*Exercise:* Your answer is one number, how many lines in the entries include "slice".

*Material to process:*
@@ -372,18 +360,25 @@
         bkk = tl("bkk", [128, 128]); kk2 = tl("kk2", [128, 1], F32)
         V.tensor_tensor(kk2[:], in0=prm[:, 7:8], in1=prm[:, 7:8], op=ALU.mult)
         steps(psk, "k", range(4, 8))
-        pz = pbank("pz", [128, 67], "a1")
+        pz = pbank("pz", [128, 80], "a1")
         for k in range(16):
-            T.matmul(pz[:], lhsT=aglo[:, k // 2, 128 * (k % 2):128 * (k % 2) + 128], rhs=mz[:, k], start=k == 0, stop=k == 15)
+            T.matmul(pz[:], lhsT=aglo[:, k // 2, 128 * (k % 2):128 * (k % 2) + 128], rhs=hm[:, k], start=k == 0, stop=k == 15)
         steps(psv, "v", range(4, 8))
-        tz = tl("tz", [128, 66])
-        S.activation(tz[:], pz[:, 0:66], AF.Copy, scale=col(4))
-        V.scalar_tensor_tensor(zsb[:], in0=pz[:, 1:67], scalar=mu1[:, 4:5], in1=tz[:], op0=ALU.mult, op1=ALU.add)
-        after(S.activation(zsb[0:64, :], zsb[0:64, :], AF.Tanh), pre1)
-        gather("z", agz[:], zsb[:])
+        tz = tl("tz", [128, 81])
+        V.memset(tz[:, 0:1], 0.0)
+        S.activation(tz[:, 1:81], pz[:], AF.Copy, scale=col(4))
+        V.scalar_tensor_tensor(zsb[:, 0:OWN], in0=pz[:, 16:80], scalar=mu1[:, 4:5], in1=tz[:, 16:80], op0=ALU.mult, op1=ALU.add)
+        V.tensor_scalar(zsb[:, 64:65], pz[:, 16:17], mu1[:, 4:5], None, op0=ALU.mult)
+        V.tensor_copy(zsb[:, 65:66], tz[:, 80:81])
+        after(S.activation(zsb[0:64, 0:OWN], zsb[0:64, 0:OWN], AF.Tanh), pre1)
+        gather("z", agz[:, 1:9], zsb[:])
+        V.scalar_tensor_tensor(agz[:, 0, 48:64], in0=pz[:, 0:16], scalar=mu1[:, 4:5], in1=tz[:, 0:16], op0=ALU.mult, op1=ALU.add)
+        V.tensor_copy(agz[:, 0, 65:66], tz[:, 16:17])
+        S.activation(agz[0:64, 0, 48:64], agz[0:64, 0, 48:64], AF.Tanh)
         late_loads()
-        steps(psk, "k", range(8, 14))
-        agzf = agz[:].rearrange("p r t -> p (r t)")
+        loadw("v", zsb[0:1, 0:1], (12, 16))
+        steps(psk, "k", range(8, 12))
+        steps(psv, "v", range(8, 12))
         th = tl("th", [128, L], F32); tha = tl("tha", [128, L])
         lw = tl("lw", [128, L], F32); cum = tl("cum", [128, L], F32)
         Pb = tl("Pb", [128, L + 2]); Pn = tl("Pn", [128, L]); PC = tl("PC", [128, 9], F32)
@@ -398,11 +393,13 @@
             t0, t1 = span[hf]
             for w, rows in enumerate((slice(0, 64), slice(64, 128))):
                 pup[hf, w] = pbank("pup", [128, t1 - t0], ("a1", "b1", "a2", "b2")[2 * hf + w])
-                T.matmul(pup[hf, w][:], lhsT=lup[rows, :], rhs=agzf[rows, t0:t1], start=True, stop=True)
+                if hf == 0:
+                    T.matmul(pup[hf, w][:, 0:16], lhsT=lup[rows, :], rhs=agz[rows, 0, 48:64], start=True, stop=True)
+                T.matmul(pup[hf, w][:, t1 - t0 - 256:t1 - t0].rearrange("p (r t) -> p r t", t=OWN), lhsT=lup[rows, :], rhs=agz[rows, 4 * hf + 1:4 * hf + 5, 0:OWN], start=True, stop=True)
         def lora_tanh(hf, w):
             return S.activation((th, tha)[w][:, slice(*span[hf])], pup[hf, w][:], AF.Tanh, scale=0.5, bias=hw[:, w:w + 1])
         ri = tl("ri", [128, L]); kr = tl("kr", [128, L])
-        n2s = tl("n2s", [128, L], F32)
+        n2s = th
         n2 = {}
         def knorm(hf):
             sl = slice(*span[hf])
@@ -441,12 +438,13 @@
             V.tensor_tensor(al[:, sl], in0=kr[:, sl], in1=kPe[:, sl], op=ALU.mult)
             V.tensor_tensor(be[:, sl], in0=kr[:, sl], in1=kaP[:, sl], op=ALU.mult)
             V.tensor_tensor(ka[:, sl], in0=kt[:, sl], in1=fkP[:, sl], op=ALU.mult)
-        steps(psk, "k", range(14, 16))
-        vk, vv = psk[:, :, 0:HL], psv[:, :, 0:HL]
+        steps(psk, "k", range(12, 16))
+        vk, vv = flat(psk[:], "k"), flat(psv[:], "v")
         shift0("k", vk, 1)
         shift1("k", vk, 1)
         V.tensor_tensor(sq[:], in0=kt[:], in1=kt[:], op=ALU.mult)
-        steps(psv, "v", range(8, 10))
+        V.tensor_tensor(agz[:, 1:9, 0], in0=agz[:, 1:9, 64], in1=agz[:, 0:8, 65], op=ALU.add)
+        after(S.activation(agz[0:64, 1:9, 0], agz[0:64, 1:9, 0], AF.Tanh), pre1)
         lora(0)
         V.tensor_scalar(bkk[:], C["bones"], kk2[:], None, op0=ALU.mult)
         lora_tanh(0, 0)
...
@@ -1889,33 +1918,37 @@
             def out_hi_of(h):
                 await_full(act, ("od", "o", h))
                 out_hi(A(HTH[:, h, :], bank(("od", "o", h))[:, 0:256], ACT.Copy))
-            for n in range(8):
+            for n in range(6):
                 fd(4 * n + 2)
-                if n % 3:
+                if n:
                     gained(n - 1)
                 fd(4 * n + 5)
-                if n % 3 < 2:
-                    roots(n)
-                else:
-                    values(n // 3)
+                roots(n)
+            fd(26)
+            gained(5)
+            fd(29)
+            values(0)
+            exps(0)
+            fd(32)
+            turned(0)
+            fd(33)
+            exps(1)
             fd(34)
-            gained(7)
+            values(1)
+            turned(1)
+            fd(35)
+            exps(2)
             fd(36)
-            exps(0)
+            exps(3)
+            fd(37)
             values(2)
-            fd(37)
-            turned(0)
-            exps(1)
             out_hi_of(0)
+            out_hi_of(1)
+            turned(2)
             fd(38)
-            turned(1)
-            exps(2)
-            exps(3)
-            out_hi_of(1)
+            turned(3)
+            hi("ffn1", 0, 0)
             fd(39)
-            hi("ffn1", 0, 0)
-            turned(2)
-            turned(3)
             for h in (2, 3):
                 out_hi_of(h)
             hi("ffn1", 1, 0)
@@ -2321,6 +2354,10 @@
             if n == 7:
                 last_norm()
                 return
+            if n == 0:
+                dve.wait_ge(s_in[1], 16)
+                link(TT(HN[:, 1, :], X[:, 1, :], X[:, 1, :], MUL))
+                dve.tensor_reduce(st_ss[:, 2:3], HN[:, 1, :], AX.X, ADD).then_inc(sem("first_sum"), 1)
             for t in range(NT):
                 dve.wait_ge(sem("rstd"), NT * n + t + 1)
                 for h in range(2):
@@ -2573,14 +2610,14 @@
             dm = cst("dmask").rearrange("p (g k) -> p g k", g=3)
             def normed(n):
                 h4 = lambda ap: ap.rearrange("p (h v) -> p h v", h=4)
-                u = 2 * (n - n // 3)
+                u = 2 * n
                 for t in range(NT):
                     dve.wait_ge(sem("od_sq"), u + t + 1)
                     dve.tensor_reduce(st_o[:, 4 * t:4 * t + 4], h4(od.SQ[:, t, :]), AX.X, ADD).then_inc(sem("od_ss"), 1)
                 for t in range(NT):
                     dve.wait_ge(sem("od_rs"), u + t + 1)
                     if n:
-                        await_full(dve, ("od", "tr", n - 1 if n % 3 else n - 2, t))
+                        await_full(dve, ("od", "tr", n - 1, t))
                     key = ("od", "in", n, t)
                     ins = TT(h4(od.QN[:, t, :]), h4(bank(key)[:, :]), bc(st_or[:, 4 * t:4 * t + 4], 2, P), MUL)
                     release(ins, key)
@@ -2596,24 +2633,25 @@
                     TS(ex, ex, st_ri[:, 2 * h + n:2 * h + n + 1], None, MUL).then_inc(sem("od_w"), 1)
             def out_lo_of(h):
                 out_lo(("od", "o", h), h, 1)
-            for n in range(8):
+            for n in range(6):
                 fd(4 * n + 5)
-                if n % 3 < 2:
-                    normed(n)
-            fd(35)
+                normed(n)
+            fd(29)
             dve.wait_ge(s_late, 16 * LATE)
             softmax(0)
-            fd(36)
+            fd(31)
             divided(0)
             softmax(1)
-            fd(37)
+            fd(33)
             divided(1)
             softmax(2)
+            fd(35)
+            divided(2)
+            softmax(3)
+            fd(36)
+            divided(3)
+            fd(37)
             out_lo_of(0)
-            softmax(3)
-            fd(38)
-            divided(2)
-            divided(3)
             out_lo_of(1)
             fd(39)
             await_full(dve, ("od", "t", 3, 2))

*Answer below:* 3